■ **To do**: Give every line of the records exactly, please, from the first up to and including the one containing "positions = (offsets".

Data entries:
Start of Block
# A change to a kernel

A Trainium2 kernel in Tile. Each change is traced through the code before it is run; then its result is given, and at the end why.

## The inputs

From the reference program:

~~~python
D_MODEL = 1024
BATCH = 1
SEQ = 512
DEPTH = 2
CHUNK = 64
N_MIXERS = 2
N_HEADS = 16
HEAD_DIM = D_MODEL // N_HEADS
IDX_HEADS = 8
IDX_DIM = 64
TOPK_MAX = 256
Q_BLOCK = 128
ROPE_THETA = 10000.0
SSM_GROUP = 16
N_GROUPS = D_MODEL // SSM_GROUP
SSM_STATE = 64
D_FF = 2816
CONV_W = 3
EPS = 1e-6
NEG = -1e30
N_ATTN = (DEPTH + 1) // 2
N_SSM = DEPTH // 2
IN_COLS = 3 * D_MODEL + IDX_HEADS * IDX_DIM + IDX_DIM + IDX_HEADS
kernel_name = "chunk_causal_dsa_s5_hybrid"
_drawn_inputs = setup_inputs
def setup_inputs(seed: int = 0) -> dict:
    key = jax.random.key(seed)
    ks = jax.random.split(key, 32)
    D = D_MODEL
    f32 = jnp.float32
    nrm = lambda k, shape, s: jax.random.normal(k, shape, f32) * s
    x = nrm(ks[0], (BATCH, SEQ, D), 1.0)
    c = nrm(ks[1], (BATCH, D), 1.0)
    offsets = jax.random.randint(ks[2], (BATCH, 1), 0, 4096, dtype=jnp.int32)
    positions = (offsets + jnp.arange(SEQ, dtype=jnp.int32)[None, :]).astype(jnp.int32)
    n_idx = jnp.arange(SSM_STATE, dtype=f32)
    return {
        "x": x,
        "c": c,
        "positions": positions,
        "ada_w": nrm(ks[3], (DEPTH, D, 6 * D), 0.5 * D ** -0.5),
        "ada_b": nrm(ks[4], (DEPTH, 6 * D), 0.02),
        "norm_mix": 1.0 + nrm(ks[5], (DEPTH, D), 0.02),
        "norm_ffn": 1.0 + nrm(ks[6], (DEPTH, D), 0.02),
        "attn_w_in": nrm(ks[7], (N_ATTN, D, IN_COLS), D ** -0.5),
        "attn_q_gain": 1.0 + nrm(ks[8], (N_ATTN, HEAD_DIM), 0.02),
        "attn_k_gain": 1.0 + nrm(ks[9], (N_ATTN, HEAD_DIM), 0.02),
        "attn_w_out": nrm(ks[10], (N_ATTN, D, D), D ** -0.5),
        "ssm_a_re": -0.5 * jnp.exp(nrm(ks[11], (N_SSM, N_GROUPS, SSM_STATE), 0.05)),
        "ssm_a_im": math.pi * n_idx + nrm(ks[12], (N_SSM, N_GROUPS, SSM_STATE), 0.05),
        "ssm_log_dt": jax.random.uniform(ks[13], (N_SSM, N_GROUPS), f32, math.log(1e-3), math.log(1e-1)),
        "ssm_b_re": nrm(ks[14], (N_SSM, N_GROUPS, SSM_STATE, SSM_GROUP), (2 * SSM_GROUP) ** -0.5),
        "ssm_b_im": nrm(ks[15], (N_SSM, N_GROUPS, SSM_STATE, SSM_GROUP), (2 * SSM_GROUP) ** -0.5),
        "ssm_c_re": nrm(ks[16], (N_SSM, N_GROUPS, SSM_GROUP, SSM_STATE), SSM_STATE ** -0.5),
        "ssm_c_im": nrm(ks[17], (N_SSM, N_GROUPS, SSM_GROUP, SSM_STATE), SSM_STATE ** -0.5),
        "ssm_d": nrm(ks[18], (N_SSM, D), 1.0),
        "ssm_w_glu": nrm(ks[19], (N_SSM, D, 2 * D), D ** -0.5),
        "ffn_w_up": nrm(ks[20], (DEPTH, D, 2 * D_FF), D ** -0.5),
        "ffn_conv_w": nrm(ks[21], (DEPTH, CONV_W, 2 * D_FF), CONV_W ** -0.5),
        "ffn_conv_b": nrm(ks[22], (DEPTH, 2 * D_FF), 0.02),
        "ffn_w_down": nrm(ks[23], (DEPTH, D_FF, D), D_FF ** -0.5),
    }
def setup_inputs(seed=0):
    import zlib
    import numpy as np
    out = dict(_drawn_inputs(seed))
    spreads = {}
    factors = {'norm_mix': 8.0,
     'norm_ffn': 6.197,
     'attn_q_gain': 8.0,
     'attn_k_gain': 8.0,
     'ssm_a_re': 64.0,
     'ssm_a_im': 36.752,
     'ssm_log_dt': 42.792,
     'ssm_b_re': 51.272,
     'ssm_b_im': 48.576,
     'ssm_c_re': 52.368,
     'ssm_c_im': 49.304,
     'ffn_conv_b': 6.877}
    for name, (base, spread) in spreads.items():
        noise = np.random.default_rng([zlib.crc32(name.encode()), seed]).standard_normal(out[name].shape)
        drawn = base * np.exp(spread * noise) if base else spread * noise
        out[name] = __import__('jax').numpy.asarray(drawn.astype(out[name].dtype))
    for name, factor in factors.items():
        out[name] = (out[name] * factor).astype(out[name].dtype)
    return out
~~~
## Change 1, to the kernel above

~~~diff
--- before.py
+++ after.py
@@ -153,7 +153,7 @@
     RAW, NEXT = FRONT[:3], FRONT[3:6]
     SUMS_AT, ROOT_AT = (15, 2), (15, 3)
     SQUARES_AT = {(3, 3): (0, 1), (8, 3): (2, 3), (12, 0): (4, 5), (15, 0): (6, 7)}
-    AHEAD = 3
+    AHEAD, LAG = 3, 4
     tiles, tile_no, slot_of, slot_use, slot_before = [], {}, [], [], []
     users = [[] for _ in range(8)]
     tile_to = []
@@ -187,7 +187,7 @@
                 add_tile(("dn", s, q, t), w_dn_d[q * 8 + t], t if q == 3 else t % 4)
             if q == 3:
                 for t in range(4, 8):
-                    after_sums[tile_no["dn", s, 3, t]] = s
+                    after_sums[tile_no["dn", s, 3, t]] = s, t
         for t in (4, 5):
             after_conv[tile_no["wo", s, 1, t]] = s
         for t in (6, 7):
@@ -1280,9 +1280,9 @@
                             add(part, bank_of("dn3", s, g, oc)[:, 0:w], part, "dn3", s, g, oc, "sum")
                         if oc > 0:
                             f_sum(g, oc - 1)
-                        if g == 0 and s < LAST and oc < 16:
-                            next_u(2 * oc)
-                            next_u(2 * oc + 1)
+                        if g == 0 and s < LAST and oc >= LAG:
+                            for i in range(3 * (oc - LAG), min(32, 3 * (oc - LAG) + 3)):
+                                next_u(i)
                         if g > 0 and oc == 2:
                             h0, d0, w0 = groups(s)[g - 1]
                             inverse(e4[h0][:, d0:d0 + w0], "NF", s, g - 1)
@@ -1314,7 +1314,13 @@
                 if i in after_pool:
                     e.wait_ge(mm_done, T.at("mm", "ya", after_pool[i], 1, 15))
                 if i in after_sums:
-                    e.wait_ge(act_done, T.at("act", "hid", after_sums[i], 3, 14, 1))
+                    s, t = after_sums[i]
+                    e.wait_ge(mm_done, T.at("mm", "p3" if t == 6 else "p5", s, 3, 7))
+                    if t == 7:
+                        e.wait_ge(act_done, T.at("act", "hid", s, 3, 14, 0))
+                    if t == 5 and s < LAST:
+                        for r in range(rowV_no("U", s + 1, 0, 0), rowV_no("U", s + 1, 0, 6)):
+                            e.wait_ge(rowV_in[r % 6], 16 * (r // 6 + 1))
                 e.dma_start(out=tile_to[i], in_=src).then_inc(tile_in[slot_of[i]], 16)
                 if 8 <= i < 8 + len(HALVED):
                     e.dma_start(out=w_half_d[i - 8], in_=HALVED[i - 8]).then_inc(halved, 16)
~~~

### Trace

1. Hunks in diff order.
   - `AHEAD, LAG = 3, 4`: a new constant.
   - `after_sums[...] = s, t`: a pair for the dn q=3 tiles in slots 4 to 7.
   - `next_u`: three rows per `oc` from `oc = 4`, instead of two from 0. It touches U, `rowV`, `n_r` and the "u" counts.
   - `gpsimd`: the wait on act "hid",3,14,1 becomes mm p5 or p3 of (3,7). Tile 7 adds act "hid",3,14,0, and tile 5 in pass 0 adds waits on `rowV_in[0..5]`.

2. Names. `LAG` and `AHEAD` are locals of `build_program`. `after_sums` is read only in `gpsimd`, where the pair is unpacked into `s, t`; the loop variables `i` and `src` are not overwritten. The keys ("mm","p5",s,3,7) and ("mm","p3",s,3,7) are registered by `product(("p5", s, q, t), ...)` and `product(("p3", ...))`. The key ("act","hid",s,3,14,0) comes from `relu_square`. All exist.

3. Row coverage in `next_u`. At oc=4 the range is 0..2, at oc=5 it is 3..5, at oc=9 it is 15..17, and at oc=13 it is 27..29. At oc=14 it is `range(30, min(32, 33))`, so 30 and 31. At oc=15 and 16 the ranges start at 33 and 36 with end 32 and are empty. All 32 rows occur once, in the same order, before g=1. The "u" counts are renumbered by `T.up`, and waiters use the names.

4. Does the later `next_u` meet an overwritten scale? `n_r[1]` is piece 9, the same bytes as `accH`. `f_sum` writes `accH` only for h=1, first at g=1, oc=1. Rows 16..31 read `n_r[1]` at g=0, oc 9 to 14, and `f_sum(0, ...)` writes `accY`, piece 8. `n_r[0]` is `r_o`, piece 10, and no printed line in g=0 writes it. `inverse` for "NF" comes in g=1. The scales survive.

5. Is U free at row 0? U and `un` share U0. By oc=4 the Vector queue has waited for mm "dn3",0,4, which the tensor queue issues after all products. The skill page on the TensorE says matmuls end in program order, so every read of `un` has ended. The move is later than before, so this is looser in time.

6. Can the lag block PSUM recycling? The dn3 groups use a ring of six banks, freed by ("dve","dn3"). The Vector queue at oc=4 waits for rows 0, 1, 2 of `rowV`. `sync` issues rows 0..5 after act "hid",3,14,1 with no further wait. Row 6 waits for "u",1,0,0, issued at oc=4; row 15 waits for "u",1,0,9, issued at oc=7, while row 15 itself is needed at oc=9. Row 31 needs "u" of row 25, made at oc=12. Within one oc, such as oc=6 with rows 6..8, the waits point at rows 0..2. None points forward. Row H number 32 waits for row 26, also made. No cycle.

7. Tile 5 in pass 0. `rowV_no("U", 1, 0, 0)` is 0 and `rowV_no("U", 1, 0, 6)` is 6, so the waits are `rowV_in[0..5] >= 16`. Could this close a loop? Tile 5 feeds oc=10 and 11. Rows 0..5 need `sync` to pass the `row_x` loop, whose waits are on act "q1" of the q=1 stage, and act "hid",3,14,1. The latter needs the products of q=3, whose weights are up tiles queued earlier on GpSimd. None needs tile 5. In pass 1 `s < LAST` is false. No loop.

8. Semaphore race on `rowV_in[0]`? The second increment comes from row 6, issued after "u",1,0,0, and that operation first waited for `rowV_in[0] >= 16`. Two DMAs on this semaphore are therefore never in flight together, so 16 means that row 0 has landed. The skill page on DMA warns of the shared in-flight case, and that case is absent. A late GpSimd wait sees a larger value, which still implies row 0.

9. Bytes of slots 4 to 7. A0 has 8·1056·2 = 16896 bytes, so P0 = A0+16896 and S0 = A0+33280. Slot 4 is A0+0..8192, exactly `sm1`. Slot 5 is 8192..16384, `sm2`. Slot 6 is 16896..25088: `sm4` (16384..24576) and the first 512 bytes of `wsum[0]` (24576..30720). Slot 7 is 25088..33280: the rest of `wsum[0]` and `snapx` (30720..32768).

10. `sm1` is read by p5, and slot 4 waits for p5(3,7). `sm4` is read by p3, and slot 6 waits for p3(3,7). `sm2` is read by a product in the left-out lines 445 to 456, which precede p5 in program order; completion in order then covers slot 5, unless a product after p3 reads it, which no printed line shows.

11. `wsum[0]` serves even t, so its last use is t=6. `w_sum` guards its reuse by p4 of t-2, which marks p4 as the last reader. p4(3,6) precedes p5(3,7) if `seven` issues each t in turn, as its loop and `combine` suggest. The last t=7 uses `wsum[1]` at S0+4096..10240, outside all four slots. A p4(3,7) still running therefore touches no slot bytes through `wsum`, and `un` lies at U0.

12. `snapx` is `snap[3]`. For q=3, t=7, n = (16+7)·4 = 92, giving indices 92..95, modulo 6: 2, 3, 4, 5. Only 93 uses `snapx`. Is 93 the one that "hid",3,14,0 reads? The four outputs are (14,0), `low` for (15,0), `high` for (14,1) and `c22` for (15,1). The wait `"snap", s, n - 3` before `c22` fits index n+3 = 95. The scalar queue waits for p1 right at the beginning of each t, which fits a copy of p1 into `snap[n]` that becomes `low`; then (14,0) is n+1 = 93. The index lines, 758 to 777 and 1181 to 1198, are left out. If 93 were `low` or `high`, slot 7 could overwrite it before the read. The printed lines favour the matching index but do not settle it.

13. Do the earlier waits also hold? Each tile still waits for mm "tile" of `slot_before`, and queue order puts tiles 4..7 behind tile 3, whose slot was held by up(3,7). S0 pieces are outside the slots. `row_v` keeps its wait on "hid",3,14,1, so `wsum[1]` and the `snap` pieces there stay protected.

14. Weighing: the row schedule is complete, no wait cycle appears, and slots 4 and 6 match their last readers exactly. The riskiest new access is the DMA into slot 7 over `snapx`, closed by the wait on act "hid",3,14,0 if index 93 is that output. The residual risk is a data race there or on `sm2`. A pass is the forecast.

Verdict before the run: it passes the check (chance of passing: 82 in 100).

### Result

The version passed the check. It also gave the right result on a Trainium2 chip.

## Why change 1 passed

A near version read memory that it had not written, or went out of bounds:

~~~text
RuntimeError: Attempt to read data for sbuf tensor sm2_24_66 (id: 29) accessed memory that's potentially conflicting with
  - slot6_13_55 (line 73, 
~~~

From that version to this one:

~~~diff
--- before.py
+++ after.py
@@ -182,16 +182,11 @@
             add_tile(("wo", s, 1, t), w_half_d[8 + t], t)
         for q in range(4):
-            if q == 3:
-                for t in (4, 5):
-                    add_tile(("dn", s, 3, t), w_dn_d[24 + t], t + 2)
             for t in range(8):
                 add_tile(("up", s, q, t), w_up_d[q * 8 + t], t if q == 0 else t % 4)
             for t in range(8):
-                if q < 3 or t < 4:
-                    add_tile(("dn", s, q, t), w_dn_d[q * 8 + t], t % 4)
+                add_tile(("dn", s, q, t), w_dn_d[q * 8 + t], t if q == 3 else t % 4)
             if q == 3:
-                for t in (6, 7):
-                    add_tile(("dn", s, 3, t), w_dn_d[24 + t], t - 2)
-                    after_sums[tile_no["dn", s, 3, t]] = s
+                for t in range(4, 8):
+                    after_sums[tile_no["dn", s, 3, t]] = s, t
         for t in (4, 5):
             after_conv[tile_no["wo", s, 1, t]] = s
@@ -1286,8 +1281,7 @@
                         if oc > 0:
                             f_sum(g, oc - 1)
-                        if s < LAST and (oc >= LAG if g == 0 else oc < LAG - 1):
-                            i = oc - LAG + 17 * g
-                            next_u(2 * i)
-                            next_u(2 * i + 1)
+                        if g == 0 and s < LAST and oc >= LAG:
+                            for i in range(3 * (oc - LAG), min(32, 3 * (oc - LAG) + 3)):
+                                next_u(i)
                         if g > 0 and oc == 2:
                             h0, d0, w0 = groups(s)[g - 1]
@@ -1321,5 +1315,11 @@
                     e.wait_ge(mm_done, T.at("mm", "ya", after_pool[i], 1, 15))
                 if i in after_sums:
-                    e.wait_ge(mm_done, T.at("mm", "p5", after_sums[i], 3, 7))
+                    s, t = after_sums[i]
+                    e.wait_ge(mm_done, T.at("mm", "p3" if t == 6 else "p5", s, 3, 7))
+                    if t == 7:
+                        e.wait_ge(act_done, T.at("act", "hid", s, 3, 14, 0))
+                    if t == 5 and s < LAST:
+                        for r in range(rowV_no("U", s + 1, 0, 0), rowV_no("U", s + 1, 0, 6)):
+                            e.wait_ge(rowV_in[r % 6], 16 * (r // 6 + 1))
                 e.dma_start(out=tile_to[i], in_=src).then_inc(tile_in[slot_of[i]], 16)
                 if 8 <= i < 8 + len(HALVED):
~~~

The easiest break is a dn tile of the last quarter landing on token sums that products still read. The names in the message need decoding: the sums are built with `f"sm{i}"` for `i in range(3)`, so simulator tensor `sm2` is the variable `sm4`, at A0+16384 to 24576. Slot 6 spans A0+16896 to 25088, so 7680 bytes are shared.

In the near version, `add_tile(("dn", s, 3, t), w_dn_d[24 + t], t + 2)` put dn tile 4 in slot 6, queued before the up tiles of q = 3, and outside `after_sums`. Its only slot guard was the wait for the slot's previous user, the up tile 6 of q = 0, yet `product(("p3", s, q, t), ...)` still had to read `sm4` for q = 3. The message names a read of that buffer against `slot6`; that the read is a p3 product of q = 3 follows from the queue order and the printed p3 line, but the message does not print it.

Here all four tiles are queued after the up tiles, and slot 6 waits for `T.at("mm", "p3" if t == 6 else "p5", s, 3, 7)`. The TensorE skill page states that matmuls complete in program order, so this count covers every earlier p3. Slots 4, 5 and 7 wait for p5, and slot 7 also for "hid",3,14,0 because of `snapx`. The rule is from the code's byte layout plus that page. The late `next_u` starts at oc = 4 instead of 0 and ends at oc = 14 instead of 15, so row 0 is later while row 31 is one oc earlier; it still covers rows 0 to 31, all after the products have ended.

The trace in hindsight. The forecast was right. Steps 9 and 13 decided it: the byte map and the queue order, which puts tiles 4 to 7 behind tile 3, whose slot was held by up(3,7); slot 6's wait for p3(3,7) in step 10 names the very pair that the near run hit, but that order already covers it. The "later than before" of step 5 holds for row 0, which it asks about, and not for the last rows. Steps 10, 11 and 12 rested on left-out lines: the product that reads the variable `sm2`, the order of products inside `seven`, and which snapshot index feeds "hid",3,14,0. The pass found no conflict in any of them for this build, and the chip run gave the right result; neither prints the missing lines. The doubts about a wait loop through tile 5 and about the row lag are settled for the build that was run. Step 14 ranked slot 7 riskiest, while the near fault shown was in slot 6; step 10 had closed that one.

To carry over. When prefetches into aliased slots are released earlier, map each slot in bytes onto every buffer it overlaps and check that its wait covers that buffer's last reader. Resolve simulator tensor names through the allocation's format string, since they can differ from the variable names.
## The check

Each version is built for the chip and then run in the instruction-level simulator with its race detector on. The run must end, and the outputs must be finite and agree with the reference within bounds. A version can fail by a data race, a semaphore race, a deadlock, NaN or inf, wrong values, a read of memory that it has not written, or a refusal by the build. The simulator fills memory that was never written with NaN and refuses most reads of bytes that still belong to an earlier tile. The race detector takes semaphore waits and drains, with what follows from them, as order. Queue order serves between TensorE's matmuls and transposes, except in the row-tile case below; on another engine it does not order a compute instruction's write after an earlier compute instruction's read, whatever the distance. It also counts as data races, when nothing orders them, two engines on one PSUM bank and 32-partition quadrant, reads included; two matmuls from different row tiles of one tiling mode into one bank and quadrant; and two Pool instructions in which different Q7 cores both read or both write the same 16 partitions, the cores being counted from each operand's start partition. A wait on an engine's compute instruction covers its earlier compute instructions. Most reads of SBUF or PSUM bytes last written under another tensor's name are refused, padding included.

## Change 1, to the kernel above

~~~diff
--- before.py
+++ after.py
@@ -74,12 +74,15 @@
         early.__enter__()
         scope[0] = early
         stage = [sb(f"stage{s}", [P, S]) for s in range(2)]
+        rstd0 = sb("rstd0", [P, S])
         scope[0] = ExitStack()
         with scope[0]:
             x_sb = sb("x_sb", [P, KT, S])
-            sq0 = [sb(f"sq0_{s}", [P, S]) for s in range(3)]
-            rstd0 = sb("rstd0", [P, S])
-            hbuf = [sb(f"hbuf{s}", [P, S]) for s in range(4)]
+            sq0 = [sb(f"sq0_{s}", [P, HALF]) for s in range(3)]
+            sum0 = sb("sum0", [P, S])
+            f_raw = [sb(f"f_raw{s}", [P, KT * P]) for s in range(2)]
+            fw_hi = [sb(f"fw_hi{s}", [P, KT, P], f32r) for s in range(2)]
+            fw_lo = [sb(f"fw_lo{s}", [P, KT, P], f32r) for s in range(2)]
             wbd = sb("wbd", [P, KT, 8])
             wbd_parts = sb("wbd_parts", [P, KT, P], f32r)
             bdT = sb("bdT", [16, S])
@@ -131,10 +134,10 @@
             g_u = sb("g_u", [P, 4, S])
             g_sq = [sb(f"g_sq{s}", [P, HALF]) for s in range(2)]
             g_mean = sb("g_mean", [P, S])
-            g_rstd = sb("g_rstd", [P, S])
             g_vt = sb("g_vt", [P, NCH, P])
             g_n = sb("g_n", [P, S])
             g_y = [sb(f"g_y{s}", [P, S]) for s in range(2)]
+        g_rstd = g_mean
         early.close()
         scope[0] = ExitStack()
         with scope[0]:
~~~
End of Block
■ **Exercise solution**:
# A change to a kernel

A Trainium2 kernel in Tile. Each change is traced through the code before it is run; then its result is given, and at the end why.

## The inputs

From the reference program:

~~~python
D_MODEL = 1024
BATCH = 1
SEQ = 512
DEPTH = 2
CHUNK = 64
N_MIXERS = 2
N_HEADS = 16
HEAD_DIM = D_MODEL // N_HEADS
IDX_HEADS = 8
IDX_DIM = 64
TOPK_MAX = 256
Q_BLOCK = 128
ROPE_THETA = 10000.0
SSM_GROUP = 16
N_GROUPS = D_MODEL // SSM_GROUP
SSM_STATE = 64
D_FF = 2816
CONV_W = 3
EPS = 1e-6
NEG = -1e30
N_ATTN = (DEPTH + 1) // 2
N_SSM = DEPTH // 2
IN_COLS = 3 * D_MODEL + IDX_HEADS * IDX_DIM + IDX_DIM + IDX_HEADS
kernel_name = "chunk_causal_dsa_s5_hybrid"
_drawn_inputs = setup_inputs
def setup_inputs(seed: int = 0) -> dict:
    key = jax.random.key(seed)
    ks = jax.random.split(key, 32)
    D = D_MODEL
    f32 = jnp.float32
    nrm = lambda k, shape, s: jax.random.normal(k, shape, f32) * s
    x = nrm(ks[0], (BATCH, SEQ, D), 1.0)
    c = nrm(ks[1], (BATCH, D), 1.0)
    offsets = jax.random.randint(ks[2], (BATCH, 1), 0, 4096, dtype=jnp.int32)
    positions = (offsets + jnp.arange(SEQ, dtype=jnp.int32)[None, :]).astype(jnp.int32)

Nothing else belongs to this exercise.